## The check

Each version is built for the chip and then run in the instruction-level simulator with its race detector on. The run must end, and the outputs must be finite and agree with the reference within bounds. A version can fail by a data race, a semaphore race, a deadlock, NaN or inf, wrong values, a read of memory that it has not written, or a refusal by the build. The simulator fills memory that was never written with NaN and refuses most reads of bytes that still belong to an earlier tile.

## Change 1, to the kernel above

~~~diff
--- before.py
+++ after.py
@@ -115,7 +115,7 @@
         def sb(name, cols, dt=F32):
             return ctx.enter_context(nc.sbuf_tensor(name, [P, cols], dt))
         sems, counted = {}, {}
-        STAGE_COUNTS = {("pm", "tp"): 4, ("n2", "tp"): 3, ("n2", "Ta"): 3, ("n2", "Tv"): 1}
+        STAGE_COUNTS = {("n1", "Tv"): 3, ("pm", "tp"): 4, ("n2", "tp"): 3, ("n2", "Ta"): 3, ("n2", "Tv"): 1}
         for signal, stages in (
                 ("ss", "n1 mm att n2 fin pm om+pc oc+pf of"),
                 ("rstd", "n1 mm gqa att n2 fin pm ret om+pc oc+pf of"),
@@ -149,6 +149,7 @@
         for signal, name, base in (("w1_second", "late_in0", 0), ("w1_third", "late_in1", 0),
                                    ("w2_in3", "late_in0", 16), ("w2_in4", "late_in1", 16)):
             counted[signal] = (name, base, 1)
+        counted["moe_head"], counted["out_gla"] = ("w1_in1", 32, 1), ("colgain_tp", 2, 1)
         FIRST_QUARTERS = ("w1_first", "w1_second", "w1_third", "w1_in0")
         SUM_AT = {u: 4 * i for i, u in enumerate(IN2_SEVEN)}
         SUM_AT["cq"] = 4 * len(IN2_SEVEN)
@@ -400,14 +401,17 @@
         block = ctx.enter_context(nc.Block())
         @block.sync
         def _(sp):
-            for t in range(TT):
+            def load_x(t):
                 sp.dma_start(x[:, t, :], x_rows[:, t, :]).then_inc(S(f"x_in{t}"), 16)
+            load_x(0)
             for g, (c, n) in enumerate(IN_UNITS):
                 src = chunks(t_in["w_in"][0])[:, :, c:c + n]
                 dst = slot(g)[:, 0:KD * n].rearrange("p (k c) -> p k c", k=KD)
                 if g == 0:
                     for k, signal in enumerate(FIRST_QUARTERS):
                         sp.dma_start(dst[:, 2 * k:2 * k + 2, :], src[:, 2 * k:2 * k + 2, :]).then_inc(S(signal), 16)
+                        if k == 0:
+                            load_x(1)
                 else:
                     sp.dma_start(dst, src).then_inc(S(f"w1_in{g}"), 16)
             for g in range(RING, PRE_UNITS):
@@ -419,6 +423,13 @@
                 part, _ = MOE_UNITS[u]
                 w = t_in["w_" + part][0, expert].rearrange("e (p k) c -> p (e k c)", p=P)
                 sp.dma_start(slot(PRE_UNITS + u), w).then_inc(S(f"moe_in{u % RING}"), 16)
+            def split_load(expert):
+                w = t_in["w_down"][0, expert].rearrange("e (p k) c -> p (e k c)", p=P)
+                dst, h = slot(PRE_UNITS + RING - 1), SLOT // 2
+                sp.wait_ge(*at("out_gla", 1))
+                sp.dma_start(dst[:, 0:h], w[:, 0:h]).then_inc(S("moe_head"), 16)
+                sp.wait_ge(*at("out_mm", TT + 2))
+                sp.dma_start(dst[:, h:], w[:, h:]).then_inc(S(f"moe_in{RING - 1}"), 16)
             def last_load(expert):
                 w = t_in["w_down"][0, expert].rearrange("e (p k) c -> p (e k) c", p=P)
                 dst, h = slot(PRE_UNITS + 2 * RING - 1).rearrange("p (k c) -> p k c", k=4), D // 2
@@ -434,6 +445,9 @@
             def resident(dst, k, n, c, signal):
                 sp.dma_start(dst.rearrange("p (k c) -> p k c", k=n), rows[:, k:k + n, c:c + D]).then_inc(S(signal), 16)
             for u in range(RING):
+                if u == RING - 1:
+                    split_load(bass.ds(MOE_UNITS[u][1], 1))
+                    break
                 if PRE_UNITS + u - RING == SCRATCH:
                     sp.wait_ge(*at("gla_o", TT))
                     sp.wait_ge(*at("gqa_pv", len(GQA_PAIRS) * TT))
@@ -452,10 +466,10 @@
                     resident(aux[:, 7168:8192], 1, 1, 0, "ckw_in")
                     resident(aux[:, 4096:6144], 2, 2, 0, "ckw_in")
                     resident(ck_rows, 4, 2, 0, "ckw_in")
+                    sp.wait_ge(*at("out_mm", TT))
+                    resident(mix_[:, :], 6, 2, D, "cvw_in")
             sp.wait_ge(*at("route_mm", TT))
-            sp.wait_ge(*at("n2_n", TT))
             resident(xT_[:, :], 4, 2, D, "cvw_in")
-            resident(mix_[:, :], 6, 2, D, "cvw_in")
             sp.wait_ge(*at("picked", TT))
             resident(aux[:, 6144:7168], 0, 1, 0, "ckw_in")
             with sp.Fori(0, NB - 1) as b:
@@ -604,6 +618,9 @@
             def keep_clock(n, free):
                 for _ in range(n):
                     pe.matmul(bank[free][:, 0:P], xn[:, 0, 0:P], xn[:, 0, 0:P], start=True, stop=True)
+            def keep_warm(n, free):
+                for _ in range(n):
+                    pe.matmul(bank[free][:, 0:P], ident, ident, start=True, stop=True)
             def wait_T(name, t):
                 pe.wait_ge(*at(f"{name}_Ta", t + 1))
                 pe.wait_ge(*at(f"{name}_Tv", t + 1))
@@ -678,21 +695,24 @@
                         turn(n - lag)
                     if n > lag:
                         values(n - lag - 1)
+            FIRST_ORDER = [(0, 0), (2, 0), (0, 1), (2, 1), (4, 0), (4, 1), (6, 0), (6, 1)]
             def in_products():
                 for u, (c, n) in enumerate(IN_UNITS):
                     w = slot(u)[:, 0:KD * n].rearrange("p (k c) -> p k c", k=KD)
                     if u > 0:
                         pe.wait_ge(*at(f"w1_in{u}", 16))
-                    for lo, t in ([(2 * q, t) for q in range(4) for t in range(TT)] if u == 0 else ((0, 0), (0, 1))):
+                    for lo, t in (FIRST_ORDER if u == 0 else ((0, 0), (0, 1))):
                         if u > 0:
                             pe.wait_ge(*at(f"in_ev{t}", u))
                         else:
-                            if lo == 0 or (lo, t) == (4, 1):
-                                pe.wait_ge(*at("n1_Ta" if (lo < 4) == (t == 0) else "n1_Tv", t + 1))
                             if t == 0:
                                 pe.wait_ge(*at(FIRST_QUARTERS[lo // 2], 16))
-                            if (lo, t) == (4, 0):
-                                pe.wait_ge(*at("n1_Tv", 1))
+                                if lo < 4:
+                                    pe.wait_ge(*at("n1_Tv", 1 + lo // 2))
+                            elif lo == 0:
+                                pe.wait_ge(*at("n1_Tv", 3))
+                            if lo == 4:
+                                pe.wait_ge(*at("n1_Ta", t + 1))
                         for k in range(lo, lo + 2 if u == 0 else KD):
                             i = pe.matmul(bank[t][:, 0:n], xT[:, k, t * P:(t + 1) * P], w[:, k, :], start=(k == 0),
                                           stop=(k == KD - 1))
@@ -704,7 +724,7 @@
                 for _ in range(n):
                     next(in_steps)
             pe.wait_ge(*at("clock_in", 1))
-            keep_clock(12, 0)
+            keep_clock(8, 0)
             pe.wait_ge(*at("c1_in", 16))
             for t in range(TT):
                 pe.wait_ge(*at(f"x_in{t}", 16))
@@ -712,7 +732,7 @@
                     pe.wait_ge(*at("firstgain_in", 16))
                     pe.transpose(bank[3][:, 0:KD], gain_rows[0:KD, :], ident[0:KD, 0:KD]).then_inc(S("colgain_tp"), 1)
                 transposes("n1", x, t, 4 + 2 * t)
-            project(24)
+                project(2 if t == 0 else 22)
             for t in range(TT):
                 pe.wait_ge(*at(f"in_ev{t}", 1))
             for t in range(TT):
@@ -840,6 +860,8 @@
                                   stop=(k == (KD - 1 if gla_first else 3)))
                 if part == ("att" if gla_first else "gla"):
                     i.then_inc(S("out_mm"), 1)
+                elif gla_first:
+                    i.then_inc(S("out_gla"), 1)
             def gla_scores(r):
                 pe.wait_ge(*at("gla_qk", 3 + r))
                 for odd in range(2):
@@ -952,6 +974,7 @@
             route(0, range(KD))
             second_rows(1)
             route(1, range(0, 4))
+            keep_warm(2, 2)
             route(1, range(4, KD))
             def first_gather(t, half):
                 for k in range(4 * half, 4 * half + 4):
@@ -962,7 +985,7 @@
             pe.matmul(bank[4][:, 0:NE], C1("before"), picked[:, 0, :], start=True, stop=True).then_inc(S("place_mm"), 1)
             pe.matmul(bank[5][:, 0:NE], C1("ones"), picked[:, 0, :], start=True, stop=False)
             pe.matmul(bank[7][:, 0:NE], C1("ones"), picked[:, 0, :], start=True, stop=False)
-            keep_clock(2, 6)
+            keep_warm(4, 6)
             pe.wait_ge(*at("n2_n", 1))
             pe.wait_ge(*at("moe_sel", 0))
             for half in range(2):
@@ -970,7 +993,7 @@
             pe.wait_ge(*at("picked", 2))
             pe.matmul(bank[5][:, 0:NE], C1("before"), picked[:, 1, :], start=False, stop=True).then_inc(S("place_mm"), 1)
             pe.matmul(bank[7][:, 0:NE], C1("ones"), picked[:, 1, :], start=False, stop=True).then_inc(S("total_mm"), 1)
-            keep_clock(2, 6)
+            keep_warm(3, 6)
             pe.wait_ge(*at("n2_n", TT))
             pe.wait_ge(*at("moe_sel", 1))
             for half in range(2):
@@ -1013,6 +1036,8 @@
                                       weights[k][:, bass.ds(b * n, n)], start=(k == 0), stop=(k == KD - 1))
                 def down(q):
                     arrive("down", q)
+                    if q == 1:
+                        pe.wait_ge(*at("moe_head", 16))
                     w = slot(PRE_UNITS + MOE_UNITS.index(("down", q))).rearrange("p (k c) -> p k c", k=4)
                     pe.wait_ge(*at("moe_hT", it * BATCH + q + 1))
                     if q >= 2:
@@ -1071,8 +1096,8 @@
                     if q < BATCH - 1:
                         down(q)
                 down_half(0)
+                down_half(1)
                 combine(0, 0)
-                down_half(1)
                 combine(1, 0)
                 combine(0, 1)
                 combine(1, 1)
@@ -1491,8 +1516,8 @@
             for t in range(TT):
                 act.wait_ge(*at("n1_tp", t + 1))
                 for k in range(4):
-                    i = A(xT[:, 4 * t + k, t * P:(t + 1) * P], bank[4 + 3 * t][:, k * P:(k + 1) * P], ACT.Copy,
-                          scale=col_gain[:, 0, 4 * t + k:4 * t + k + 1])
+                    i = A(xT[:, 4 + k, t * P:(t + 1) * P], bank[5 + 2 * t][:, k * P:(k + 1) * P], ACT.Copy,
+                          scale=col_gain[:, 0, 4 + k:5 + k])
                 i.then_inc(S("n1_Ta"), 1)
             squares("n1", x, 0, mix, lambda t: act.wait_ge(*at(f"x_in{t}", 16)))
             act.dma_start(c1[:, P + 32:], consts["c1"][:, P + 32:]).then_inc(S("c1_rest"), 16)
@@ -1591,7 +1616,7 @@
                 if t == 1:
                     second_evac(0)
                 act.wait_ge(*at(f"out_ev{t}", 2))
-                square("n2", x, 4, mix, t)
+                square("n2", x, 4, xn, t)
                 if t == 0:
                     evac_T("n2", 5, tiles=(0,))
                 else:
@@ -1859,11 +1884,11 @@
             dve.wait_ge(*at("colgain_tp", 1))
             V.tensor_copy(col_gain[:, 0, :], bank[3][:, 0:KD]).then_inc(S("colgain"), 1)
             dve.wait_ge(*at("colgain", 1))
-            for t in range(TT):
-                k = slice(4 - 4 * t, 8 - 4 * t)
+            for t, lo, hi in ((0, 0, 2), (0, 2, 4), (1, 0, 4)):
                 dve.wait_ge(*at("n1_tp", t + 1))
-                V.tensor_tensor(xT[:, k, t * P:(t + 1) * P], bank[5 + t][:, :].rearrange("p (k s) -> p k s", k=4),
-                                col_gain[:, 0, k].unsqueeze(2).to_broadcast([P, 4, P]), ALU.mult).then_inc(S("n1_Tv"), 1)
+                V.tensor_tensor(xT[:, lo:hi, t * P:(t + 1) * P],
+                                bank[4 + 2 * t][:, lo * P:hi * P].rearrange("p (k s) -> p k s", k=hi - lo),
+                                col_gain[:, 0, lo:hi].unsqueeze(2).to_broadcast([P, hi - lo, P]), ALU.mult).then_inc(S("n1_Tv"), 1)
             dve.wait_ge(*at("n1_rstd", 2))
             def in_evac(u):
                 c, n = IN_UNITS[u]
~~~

Aim of the task: Whenever "block" shows up in a line of the listing, copy that whole line.

Written solution:
         block = ctx.enter_context(nc.Block())
         @block.sync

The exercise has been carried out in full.